Work item: From the listing below, output only the lines starting at the line that has "3.1% less time." and ending at the line that has "- The latent", exactly as they appear, ends included.

Record extracts:
★ ★ ★ ★

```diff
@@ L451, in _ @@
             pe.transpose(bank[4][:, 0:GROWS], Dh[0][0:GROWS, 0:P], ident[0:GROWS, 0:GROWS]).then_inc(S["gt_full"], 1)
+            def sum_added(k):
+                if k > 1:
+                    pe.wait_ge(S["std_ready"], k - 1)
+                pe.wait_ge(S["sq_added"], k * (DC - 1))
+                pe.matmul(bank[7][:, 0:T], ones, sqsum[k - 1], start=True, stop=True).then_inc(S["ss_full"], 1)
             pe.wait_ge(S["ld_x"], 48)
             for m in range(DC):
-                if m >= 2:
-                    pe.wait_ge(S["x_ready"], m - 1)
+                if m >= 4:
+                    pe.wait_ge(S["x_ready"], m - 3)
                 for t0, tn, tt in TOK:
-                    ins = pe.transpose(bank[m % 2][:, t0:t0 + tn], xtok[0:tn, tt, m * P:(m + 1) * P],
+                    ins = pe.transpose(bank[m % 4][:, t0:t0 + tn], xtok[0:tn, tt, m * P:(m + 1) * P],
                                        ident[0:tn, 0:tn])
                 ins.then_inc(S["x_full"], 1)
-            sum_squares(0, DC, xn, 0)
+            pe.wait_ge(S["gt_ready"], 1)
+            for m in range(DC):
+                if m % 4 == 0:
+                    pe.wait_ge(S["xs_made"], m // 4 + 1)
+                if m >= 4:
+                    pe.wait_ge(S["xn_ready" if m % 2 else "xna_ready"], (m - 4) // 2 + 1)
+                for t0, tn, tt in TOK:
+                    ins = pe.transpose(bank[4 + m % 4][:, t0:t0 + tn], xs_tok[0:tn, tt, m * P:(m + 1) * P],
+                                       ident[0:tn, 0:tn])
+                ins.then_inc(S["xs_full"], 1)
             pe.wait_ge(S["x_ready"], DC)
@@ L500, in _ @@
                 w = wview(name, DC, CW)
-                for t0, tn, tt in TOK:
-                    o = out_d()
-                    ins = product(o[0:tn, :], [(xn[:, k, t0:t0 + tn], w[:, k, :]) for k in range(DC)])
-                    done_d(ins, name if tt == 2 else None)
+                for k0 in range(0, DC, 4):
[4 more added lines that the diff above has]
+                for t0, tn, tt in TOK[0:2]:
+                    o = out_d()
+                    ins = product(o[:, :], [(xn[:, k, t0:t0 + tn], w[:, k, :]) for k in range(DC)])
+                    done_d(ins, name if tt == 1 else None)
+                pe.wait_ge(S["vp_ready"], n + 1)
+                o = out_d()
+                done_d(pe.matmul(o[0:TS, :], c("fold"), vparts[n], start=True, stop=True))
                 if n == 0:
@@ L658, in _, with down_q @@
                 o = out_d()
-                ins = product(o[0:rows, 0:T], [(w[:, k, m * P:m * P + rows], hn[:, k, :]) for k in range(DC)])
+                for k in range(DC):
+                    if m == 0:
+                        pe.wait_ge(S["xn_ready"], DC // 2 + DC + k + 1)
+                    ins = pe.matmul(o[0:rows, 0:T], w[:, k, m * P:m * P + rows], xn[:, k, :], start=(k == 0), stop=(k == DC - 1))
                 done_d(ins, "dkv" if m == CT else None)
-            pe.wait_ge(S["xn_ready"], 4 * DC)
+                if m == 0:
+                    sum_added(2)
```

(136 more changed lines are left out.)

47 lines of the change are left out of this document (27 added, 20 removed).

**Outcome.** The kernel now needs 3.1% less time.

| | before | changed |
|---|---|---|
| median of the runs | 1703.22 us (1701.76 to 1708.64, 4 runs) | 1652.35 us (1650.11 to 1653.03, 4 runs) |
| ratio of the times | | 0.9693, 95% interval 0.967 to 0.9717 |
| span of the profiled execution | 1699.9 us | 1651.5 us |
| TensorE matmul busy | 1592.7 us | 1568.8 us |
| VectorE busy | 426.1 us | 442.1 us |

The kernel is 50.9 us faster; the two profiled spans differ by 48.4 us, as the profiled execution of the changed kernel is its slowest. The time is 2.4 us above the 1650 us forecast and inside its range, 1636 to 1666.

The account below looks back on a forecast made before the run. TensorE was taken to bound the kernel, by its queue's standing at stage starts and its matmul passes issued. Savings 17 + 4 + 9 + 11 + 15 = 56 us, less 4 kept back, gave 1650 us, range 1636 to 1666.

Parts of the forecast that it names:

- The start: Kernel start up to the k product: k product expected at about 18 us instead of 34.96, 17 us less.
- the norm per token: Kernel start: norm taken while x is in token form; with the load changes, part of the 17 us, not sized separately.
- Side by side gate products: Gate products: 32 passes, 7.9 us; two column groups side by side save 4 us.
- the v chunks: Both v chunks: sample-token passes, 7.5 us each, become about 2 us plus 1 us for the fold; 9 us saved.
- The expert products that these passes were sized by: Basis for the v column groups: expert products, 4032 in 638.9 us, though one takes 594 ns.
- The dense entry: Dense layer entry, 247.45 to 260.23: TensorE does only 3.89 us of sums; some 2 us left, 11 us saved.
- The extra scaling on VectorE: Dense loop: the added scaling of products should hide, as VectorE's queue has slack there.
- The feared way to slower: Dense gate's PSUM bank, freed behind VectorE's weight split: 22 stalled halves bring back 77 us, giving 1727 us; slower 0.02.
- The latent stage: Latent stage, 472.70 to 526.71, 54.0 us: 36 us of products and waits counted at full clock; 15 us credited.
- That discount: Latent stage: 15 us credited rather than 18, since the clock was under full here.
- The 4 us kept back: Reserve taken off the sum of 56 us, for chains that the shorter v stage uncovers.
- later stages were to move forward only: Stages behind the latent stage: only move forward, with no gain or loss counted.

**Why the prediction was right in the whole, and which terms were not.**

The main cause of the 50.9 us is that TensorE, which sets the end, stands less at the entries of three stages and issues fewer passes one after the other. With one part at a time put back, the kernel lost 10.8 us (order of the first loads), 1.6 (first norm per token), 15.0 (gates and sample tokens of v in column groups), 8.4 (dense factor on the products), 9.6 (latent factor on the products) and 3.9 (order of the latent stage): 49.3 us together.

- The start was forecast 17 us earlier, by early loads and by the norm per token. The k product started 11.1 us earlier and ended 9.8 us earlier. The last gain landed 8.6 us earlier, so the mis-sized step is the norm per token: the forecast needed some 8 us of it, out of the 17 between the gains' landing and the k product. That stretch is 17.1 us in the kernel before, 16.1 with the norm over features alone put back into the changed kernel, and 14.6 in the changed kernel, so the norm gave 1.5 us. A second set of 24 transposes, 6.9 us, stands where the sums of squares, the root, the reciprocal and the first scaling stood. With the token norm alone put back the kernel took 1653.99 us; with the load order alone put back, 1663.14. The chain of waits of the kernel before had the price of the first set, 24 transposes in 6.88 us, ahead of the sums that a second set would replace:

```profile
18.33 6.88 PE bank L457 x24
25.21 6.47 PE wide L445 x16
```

★ ★ ★ ★

Exercise response:
**Outcome.** The kernel now needs 3.1% less time.

| | before | changed |
|---|---|---|
| median of the runs | 1703.22 us (1701.76 to 1708.64, 4 runs) | 1652.35 us (1650.11 to 1653.03, 4 runs) |
| ratio of the times | | 0.9693, 95% interval 0.967 to 0.9717 |
| span of the profiled execution | 1699.9 us | 1651.5 us |
| TensorE matmul busy | 1592.7 us | 1568.8 us |
| VectorE busy | 426.1 us | 442.1 us |

The kernel is 50.9 us faster; the two profiled spans differ by 48.4 us, as the profiled execution of the changed kernel is its slowest. The time is 2.4 us above the 1650 us forecast and inside its range, 1636 to 1666.

The account below looks back on a forecast made before the run. TensorE was taken to bound the kernel, by its queue's standing at stage starts and its matmul passes issued. Savings 17 + 4 + 9 + 11 + 15 = 56 us, less 4 kept back, gave 1650 us, range 1636 to 1666.

Parts of the forecast that it names:

- The start: Kernel start up to the k product: k product expected at about 18 us instead of 34.96, 17 us less.
- the norm per token: Kernel start: norm taken while x is in token form; with the load changes, part of the 17 us, not sized separately.
- Side by side gate products: Gate products: 32 passes, 7.9 us; two column groups side by side save 4 us.
- the v chunks: Both v chunks: sample-token passes, 7.5 us each, become about 2 us plus 1 us for the fold; 9 us saved.
- The expert products that these passes were sized by: Basis for the v column groups: expert products, 4032 in 638.9 us, though one takes 594 ns.
- The dense entry: Dense layer entry, 247.45 to 260.23: TensorE does only 3.89 us of sums; some 2 us left, 11 us saved.
- The extra scaling on VectorE: Dense loop: the added scaling of products should hide, as VectorE's queue has slack there.
- The feared way to slower: Dense gate's PSUM bank, freed behind VectorE's weight split: 22 stalled halves bring back 77 us, giving 1727 us; slower 0.02.
- The latent stage: Latent stage, 472.70 to 526.71, 54.0 us: 36 us of products and waits counted at full clock; 15 us credited.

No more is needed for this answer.